§ Data shown
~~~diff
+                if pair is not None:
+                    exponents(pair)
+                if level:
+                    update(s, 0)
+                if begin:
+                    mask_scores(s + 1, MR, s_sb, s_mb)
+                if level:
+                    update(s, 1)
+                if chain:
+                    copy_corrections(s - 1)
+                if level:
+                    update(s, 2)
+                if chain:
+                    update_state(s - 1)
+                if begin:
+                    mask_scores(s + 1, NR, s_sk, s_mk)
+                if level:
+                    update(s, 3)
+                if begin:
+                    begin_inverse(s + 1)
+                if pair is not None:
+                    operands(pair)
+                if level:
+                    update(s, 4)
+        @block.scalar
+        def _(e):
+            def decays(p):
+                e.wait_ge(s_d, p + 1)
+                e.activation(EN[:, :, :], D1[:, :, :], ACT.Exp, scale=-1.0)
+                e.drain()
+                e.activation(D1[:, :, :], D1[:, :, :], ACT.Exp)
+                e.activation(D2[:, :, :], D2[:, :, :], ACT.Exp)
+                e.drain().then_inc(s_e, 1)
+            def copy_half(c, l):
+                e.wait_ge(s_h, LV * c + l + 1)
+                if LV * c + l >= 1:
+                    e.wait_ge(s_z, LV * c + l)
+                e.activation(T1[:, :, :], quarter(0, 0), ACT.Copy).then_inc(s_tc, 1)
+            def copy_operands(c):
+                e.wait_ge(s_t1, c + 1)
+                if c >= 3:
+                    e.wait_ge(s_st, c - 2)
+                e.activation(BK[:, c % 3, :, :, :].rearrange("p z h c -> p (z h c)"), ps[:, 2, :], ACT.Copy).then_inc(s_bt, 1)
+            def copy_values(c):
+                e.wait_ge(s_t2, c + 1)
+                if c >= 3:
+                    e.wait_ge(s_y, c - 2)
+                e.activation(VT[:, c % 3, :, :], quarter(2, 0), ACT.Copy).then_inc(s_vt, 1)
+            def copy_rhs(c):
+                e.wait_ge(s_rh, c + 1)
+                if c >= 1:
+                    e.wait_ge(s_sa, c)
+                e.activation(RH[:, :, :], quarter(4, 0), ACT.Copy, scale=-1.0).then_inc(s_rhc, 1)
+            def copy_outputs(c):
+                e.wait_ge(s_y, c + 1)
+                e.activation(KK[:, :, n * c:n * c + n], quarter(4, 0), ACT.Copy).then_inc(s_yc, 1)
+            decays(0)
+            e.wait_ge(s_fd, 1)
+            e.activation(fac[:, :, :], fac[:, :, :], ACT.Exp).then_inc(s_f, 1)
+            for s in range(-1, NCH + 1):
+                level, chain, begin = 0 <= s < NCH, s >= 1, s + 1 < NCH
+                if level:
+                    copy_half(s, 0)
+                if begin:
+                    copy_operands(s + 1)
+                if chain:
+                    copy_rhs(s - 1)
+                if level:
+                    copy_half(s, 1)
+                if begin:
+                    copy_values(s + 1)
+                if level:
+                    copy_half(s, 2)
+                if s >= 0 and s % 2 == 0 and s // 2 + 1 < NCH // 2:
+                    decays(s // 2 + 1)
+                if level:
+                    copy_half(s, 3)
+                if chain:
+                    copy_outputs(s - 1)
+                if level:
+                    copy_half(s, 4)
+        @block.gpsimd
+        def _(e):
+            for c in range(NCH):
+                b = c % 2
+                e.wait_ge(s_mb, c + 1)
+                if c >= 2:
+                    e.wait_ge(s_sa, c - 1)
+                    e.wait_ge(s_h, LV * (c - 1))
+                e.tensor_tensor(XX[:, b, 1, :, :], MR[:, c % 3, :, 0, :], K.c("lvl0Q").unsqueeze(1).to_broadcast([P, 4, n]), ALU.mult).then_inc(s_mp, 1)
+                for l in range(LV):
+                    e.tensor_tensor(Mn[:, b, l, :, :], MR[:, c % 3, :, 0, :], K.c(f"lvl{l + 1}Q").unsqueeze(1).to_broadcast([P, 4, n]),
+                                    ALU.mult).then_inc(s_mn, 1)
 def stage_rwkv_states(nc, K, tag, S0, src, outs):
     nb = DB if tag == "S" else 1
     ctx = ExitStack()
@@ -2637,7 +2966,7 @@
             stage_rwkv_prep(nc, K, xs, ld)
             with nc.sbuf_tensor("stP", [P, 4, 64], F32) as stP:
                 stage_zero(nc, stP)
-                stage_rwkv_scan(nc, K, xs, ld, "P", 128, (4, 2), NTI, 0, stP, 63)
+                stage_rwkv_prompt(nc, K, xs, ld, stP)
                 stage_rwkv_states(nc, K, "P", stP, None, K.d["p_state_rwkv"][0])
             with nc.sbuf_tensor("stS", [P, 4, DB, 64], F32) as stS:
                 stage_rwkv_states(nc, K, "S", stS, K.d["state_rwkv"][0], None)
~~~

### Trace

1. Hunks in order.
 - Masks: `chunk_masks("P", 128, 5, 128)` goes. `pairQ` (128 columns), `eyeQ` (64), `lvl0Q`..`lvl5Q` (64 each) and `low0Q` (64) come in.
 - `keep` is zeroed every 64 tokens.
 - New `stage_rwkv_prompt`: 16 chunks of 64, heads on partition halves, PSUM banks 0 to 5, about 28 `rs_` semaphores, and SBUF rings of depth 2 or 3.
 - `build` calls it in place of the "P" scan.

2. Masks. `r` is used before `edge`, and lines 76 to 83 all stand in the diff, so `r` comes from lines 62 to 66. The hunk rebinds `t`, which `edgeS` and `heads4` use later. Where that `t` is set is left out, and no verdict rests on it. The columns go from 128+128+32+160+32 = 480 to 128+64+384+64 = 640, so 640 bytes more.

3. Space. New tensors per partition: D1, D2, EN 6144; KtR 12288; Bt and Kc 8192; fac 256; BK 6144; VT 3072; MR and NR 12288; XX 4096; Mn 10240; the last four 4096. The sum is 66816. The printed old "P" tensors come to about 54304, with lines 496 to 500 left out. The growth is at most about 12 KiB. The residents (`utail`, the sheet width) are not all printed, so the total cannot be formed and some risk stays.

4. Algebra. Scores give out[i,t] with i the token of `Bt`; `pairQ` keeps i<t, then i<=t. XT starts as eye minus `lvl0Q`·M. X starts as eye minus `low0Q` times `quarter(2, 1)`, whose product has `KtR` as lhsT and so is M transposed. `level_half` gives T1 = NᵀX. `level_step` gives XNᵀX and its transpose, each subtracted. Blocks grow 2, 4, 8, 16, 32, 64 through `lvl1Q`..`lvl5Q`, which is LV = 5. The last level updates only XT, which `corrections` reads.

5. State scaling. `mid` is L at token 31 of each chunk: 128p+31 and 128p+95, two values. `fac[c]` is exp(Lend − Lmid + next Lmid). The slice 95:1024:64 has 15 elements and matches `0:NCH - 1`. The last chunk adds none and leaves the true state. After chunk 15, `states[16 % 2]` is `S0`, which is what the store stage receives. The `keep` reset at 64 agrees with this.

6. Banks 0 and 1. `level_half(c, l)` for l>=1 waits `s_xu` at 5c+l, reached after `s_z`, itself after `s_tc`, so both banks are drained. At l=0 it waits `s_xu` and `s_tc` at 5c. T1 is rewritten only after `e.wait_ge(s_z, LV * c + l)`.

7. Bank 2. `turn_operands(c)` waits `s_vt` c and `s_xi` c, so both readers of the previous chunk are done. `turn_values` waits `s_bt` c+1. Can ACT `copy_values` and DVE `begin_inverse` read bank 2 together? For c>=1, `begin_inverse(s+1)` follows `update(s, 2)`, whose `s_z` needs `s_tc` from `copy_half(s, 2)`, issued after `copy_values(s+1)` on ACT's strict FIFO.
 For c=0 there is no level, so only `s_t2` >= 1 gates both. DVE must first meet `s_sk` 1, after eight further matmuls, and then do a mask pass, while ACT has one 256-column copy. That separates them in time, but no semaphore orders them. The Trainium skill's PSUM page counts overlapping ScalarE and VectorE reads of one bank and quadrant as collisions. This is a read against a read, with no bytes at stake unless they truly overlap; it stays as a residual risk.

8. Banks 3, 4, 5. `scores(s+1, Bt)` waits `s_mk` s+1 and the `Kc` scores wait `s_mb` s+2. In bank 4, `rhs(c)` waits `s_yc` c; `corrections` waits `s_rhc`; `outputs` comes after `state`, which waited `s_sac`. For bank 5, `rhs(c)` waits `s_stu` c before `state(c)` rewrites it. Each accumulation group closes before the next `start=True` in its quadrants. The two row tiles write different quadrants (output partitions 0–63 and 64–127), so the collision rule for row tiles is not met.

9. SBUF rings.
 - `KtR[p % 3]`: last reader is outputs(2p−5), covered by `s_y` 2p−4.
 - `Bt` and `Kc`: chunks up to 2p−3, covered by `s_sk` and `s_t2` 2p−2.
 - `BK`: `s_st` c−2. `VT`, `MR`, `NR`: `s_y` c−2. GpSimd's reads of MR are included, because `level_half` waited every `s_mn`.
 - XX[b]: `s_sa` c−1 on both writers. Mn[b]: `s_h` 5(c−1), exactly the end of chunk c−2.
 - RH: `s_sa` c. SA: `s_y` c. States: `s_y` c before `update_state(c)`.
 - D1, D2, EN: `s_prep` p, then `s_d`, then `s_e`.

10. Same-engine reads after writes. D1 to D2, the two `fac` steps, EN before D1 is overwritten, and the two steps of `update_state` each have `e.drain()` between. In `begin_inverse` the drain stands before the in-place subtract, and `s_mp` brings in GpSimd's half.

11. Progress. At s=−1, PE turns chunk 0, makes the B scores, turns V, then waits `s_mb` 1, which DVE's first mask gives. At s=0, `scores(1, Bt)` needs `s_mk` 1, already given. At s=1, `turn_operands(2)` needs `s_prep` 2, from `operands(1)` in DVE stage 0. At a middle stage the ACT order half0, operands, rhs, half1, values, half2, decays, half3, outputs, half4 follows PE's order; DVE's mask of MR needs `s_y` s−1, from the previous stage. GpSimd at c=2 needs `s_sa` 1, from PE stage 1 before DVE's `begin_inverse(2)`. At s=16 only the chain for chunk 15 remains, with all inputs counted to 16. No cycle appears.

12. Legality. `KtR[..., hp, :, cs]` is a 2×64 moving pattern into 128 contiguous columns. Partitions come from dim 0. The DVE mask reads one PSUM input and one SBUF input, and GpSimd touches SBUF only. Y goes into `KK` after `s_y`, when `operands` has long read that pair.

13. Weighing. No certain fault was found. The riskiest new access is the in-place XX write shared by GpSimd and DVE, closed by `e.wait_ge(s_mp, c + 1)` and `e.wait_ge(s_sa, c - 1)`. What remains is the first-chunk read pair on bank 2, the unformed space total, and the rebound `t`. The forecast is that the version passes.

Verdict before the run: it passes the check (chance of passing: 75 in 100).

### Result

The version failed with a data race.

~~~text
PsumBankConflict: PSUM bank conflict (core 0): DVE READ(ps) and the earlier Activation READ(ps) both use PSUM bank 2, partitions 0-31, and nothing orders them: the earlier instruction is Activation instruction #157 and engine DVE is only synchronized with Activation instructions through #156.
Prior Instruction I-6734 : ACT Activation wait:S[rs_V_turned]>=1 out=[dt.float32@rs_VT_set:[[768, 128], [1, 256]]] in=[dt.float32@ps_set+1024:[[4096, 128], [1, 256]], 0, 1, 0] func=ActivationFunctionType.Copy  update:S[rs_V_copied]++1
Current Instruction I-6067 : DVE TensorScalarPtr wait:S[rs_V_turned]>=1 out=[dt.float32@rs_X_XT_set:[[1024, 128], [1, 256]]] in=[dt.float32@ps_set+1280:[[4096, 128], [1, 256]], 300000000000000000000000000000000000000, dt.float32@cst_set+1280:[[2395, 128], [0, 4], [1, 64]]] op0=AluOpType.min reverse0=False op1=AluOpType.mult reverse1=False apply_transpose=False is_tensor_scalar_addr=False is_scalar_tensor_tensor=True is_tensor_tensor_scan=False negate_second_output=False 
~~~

§ Problem details
Would you please repeat exactly the lines above, starting at the line with "every 64 tokens." and stopping at the line with "calls it in", both included?

§ Written solution
 - `keep` is zeroed every 64 tokens.
 - New `stage_rwkv_prompt`: 16 chunks of 64, heads on partition halves, PSUM banks 0 to 5, about 28 `rs_` semaphores, and SBUF rings of depth 2 or 3.
 - `build` calls it in place of the "P" scan.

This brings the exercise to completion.